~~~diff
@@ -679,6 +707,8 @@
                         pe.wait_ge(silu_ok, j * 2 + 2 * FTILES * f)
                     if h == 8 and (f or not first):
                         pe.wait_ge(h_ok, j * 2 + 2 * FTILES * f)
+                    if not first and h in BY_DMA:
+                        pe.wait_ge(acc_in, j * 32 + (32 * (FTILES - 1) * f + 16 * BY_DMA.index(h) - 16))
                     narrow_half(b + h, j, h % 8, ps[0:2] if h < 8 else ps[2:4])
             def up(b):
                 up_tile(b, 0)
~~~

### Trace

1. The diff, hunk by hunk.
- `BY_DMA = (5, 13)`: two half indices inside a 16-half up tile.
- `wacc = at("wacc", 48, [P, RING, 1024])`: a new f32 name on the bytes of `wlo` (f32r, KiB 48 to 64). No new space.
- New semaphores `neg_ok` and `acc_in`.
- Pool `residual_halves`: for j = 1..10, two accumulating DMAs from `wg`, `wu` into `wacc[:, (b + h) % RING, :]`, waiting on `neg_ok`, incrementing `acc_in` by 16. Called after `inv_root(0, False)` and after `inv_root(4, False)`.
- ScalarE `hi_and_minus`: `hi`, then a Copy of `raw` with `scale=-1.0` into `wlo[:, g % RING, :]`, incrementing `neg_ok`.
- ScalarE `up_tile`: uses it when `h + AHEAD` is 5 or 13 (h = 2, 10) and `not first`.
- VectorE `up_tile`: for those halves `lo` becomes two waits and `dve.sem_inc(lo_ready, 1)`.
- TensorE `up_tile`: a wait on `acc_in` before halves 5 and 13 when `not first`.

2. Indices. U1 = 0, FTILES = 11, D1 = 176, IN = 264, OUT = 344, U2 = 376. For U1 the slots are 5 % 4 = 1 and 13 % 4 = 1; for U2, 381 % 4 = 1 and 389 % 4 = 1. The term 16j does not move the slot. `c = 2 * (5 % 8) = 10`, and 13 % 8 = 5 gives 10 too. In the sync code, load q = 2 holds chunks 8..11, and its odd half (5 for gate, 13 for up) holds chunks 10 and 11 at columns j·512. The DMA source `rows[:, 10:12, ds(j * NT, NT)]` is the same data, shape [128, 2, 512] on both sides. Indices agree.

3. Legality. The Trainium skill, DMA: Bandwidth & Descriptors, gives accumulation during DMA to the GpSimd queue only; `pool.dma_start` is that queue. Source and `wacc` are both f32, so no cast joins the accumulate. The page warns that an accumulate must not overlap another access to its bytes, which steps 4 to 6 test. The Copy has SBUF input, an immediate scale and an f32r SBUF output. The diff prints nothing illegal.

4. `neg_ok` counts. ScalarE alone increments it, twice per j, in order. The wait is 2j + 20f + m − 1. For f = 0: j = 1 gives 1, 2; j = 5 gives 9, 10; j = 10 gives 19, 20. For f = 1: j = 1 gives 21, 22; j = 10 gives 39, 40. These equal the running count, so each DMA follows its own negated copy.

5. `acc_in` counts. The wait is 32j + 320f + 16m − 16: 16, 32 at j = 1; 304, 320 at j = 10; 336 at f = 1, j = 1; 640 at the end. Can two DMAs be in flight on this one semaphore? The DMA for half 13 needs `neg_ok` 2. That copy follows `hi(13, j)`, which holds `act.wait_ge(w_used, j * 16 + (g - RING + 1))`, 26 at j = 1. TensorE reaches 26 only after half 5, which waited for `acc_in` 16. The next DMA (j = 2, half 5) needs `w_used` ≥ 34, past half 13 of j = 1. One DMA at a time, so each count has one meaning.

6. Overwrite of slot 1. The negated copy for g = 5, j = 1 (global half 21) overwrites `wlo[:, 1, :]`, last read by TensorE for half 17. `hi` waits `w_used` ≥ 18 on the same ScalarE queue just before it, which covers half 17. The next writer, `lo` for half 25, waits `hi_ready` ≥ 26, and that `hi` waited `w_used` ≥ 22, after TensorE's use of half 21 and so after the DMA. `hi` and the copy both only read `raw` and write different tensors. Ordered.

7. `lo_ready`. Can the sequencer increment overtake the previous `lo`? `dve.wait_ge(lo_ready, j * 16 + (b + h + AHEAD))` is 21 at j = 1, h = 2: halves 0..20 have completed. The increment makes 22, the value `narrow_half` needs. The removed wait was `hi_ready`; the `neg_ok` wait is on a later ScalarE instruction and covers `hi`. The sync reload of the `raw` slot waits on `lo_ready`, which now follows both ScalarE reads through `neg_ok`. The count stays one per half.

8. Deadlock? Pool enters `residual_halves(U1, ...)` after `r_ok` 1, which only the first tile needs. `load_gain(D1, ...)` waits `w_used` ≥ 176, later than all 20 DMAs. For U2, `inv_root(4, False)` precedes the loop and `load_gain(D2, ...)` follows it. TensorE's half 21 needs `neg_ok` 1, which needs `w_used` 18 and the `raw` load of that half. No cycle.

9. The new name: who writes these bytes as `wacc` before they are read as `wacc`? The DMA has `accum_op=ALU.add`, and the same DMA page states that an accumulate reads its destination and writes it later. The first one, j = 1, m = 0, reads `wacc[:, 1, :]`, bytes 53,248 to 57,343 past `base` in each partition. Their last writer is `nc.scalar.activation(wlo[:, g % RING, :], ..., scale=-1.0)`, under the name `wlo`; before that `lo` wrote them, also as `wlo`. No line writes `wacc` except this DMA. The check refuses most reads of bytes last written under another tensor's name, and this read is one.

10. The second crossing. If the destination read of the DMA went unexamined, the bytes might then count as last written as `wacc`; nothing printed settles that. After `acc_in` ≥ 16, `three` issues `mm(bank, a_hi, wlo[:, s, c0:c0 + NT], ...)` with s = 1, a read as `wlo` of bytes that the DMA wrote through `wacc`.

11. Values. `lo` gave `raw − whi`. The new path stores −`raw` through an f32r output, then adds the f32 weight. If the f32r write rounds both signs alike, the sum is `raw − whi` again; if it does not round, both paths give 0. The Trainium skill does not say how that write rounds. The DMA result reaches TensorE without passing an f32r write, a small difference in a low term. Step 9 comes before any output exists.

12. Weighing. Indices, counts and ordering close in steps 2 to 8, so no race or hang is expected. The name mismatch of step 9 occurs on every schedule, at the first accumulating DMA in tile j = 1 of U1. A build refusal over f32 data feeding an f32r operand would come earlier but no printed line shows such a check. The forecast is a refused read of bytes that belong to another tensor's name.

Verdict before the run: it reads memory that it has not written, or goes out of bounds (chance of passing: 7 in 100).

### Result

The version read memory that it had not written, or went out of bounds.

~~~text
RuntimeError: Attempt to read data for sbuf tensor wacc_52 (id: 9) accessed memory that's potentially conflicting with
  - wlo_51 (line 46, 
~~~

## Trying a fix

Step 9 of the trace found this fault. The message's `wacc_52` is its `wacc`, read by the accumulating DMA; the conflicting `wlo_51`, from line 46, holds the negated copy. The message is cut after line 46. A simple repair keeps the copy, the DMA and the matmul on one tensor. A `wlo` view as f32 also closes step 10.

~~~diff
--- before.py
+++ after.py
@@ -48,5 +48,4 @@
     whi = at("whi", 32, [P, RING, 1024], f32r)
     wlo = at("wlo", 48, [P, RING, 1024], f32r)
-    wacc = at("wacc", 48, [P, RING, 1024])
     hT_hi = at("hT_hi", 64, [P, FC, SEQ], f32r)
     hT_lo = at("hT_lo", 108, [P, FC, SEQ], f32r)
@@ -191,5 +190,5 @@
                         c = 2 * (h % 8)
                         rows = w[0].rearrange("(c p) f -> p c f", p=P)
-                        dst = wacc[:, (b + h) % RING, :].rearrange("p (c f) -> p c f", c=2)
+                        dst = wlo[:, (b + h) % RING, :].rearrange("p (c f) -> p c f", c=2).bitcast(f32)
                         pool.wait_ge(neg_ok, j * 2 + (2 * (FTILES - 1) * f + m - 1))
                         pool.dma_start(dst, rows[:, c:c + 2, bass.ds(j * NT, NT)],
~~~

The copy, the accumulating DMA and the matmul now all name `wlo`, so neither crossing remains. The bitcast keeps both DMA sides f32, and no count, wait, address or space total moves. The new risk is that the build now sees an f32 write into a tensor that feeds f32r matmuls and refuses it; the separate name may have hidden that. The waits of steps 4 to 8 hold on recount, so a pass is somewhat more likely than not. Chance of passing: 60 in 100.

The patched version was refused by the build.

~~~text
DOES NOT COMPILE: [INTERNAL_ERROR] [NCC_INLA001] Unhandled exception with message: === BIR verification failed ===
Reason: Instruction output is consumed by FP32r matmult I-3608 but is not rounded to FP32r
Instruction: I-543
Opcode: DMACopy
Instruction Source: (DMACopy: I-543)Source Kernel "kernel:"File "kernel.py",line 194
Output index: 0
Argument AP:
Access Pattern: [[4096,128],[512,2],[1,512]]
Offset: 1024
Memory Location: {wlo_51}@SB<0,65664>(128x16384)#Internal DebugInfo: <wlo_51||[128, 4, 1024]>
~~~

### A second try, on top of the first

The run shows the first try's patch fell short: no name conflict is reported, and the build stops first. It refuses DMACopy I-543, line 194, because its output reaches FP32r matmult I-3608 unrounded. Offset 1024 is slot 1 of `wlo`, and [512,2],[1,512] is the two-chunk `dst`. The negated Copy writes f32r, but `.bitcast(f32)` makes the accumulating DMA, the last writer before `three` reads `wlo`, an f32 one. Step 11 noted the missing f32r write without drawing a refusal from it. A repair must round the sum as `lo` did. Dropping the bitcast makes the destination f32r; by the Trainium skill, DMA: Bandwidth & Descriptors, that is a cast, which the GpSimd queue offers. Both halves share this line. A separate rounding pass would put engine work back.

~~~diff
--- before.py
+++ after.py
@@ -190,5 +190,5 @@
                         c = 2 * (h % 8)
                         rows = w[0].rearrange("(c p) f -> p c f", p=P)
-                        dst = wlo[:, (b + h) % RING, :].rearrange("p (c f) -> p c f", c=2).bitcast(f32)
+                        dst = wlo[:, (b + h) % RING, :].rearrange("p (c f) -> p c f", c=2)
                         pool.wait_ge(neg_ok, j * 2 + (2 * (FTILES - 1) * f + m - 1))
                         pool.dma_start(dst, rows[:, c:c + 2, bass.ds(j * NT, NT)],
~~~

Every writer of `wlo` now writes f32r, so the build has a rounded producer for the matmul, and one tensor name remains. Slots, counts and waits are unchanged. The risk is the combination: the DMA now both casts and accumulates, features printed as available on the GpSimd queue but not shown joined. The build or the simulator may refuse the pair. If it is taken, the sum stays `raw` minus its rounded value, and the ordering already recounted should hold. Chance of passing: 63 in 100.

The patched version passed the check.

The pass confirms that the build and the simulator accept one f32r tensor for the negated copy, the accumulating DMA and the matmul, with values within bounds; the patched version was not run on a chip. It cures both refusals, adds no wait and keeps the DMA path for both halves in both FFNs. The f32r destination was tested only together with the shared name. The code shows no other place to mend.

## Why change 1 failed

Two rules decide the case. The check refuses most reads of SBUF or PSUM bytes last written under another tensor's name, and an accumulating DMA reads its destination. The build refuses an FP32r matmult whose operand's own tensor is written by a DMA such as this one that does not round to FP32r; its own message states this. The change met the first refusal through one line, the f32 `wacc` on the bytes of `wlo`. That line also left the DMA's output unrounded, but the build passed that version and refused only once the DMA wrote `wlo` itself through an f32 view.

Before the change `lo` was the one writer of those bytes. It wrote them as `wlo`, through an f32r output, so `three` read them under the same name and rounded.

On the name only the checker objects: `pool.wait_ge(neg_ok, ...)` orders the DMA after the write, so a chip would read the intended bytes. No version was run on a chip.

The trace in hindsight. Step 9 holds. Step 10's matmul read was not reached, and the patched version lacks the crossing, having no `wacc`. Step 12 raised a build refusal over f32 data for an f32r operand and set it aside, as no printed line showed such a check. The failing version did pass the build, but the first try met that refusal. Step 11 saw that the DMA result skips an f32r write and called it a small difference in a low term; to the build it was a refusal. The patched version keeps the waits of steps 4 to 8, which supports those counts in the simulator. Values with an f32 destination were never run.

════════

▸ TASK BRIEF
Check each line of the entries above, and show every one holding the word "nothing".

▸ TASK OUTPUT
3. Legality. The Trainium skill, DMA: Bandwidth & Descriptors, gives accumulation during DMA to the GpSimd queue only; `pool.dma_start` is that queue. Source and `wacc` are both f32, so no cast joins the accumulate. The page warns that an accumulate must not overlap another access to its bytes, which steps 4 to 6 test. The Copy has SBUF input, an immediate scale and an f32r SBUF output. The diff prints nothing illegal.
10. The second crossing. If the destination read of the DMA went unexamined, the bytes might then count as last written as `wacc`; nothing printed settles that. After `acc_in` ≥ 16, `three` issues `mm(bank, a_hi, wlo[:, s, c0:c0 + NT], ...)` with s = 1, a read as `wlo` of bytes that the DMA wrote through `wacc`.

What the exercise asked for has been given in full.